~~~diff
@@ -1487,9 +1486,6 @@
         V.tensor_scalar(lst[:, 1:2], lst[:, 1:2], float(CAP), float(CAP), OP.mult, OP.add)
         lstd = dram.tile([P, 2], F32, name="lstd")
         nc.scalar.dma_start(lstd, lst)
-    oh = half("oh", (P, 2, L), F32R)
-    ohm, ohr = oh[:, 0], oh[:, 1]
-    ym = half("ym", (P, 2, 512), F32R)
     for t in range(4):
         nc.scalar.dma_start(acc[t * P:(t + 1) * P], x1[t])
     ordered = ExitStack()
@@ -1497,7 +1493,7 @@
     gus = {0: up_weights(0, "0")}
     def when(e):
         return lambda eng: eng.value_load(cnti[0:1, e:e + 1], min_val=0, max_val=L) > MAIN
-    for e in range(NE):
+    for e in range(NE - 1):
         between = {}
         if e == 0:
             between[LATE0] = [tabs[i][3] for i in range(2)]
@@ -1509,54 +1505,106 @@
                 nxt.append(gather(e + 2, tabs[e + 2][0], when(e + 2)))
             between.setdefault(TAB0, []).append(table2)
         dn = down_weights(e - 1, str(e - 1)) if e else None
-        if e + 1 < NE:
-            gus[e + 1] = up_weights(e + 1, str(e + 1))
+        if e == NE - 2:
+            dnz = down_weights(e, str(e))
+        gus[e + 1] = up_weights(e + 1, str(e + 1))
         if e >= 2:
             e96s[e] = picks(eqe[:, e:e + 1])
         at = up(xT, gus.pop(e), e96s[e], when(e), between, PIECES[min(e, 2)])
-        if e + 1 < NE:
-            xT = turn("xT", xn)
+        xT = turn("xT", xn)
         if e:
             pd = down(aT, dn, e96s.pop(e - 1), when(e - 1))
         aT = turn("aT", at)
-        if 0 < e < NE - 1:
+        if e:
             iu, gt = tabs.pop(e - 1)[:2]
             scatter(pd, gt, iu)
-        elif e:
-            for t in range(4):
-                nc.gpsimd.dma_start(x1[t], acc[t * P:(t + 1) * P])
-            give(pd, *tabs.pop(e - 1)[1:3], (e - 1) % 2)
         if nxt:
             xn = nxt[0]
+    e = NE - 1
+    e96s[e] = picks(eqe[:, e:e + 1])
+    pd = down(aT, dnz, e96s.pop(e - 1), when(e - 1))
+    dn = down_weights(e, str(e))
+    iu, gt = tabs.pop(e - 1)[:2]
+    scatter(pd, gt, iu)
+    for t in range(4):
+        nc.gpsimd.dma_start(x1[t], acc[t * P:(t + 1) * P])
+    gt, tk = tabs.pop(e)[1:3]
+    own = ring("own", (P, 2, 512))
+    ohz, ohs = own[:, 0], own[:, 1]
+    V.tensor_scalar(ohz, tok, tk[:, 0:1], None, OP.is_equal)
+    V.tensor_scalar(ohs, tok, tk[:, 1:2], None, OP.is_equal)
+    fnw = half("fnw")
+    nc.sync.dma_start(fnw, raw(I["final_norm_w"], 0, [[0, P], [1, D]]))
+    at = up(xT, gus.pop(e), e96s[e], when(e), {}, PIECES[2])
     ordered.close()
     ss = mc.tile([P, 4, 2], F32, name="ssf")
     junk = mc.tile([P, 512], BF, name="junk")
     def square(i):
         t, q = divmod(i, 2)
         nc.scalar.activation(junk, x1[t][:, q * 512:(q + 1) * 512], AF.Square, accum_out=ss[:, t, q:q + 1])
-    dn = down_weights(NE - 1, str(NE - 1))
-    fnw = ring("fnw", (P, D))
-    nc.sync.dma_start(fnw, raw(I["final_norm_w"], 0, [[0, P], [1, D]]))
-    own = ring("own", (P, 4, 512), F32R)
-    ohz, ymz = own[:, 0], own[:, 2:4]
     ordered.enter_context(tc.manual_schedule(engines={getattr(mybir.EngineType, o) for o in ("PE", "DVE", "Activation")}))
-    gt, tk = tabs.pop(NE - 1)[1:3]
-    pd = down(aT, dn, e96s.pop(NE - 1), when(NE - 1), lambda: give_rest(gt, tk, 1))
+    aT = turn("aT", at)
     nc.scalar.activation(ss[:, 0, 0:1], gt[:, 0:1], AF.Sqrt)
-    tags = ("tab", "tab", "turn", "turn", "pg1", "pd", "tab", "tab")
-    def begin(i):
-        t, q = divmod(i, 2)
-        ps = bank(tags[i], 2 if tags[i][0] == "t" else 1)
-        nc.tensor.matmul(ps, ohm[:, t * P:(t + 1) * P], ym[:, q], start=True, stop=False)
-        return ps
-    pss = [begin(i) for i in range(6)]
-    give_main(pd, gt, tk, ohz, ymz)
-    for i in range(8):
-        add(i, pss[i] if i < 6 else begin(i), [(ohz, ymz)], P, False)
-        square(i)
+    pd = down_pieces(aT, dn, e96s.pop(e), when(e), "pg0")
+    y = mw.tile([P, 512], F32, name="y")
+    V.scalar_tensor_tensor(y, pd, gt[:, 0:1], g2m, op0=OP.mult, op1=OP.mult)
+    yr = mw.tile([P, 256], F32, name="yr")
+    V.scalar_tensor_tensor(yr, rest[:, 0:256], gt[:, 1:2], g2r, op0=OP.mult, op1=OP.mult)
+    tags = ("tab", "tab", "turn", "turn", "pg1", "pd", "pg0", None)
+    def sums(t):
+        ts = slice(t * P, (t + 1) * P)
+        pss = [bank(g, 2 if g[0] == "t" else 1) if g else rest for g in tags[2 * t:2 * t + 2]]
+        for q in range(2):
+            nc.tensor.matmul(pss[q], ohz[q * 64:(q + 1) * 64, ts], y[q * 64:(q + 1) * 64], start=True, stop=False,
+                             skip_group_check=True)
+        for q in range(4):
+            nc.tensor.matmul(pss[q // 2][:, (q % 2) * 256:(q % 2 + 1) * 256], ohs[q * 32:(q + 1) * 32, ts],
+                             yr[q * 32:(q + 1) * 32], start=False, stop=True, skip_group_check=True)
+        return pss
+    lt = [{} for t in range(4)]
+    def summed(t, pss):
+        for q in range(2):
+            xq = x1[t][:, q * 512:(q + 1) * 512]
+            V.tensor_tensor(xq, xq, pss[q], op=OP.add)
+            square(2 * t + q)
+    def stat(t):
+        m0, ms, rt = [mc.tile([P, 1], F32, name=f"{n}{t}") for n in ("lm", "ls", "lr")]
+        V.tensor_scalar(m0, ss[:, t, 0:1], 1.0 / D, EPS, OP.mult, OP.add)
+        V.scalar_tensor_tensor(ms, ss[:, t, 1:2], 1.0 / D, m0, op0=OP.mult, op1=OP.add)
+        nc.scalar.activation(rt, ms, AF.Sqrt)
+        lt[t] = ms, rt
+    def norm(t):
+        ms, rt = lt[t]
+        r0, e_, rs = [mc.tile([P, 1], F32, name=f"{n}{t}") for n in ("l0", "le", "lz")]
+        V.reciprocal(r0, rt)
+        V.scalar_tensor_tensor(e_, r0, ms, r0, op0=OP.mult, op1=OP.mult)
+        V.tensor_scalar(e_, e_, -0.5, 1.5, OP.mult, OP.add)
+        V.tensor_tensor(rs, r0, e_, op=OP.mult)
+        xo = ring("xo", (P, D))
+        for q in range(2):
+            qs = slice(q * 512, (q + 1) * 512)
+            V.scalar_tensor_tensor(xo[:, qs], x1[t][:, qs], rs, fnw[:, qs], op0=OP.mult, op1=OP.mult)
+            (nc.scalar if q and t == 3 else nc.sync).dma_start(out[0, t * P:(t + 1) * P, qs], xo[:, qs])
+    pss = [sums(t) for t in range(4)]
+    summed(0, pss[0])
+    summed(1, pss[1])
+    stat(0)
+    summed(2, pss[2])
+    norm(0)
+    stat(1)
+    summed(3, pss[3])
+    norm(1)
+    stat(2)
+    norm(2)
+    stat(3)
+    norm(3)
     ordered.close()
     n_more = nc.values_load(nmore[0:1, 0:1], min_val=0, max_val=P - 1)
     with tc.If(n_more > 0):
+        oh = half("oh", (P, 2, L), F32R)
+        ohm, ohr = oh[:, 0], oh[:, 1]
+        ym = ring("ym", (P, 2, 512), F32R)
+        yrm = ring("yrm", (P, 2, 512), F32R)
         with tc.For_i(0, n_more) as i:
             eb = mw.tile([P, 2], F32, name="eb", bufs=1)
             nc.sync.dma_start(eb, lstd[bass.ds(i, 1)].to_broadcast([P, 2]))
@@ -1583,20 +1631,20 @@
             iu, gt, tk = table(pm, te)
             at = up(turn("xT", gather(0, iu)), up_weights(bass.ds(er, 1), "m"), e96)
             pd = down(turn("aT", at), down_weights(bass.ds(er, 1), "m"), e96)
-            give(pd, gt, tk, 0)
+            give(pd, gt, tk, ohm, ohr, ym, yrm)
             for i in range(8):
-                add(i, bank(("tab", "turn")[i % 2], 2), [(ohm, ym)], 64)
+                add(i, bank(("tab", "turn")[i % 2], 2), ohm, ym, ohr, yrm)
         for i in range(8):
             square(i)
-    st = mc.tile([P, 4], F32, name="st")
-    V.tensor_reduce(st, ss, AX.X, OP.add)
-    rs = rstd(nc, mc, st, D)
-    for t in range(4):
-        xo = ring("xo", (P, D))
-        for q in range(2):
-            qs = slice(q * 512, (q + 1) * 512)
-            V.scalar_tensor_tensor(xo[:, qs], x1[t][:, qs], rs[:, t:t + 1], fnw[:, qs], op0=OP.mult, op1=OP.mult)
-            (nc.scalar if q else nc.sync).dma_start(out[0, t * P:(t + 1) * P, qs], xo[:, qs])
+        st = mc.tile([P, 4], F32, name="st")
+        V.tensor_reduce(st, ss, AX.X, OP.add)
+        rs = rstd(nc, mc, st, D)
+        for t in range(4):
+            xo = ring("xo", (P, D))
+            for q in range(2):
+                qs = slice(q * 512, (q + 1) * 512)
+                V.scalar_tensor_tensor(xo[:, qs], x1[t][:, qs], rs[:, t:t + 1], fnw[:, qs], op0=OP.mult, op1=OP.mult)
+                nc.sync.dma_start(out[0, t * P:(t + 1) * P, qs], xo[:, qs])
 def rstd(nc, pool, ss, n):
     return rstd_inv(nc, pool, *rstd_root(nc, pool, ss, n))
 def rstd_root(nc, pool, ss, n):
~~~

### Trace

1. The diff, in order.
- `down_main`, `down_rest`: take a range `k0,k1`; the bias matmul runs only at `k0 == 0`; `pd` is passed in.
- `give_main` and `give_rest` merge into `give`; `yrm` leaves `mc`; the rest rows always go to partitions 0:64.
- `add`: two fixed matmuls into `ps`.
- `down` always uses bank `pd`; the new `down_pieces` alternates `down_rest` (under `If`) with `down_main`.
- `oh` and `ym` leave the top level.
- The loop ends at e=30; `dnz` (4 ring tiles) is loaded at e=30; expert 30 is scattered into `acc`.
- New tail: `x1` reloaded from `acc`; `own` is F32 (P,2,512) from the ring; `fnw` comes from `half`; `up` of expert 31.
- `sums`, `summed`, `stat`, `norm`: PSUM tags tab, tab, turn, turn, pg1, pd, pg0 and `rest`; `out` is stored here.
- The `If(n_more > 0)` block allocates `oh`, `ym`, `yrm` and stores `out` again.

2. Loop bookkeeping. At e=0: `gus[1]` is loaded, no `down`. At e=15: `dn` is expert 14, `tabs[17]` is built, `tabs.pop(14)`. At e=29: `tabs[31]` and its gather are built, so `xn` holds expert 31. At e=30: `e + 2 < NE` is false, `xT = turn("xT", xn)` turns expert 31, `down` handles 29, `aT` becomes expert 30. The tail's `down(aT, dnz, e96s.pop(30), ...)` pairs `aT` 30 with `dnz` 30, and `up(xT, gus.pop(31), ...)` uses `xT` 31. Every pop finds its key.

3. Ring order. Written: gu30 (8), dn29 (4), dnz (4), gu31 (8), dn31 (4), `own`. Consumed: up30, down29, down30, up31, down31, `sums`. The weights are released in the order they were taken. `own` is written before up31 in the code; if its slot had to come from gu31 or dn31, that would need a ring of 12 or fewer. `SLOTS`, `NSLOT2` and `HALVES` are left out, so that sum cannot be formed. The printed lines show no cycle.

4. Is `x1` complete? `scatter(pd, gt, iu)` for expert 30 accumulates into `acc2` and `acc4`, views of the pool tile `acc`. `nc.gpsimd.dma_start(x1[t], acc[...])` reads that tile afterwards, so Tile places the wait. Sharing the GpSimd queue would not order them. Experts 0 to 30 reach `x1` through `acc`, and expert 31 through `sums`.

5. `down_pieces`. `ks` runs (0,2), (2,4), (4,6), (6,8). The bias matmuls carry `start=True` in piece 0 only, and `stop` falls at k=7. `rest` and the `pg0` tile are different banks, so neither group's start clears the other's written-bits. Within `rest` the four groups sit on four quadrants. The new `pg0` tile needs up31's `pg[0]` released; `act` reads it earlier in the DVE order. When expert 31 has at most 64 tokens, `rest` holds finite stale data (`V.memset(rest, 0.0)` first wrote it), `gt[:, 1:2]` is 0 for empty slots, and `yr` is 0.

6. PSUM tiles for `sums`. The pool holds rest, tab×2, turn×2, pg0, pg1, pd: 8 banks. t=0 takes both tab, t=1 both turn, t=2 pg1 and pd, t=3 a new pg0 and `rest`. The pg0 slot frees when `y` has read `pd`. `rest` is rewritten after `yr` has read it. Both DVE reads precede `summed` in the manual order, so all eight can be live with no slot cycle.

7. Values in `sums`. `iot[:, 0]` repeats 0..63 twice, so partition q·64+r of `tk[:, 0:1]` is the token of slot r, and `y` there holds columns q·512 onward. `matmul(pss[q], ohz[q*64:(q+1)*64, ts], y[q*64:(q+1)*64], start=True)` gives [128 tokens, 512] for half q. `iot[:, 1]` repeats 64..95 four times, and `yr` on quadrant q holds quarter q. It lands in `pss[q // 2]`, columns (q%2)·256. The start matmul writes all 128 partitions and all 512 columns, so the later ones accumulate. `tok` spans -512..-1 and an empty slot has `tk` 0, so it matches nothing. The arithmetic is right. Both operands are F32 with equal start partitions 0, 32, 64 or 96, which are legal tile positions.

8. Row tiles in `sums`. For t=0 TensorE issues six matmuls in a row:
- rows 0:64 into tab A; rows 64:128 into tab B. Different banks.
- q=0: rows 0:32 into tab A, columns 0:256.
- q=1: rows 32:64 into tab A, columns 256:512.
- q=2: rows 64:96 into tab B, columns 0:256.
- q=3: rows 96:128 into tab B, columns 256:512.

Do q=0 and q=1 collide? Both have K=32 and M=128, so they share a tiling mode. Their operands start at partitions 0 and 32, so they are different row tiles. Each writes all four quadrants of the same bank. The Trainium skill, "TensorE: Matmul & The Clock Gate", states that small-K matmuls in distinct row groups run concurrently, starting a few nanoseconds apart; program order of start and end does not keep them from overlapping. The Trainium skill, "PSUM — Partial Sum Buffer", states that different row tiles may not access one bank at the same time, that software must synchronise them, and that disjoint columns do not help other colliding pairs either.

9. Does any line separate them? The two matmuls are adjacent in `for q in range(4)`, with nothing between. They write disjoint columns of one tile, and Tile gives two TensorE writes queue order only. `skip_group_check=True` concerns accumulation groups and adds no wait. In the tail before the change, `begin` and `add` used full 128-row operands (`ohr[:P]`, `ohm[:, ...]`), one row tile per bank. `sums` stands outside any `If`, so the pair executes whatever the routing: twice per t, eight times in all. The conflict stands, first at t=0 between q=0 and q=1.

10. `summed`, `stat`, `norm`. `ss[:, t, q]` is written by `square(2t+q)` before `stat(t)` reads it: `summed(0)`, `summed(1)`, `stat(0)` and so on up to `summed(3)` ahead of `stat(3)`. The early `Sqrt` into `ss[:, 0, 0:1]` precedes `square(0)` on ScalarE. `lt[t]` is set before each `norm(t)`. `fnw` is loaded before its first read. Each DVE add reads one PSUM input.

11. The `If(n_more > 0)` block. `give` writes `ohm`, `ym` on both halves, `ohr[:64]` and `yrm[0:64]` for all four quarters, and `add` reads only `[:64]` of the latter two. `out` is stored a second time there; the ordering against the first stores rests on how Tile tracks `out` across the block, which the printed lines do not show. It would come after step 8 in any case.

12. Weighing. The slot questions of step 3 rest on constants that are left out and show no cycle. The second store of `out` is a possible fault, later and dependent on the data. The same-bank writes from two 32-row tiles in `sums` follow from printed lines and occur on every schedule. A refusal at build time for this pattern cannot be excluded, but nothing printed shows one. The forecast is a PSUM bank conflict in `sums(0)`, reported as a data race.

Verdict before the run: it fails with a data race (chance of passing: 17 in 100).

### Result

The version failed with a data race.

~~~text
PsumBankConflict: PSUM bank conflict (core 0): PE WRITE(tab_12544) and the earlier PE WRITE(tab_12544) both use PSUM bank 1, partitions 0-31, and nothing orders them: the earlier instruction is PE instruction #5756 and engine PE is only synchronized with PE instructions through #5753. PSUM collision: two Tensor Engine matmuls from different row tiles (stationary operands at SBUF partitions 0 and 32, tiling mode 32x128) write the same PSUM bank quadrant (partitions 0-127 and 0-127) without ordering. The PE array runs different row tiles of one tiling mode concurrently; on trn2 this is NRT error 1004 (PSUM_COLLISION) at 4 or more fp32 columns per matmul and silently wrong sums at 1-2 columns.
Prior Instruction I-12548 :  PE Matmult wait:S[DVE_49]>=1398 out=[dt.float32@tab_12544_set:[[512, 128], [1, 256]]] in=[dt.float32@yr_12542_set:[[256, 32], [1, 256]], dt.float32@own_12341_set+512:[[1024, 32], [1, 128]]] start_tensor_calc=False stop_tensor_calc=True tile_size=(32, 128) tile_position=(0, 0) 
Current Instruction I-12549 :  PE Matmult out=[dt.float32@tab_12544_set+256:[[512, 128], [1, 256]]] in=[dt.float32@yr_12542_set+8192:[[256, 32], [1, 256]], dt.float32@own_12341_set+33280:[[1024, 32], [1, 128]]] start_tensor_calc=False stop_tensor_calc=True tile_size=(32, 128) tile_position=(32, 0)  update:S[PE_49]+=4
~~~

____

TASK REQUIREMENTS:
Whenever the word "uses" shows up in a line of the entries, list that line.

ANSWER AREA:
- `down` always uses bank `pd`; the new `down_pieces` alternates `down_rest` (under `If`) with `down_main`.
2. Loop bookkeeping. At e=0: `gus[1]` is loaded, no `down`. At e=15: `dn` is expert 14, `tabs[17]` is built, `tabs.pop(14)`. At e=29: `tabs[31]` and its gather are built, so `xn` holds expert 31. At e=30: `e + 2 < NE` is false, `xT = turn("xT", xn)` turns expert 31, `down` handles 29, `aT` becomes expert 30. The tail's `down(aT, dnz, e96s.pop(30), ...)` pairs `aT` 30 with `dnz` 30, and `up(xT, gus.pop(31), ...)` uses `xT` 31. Every pop finds its key.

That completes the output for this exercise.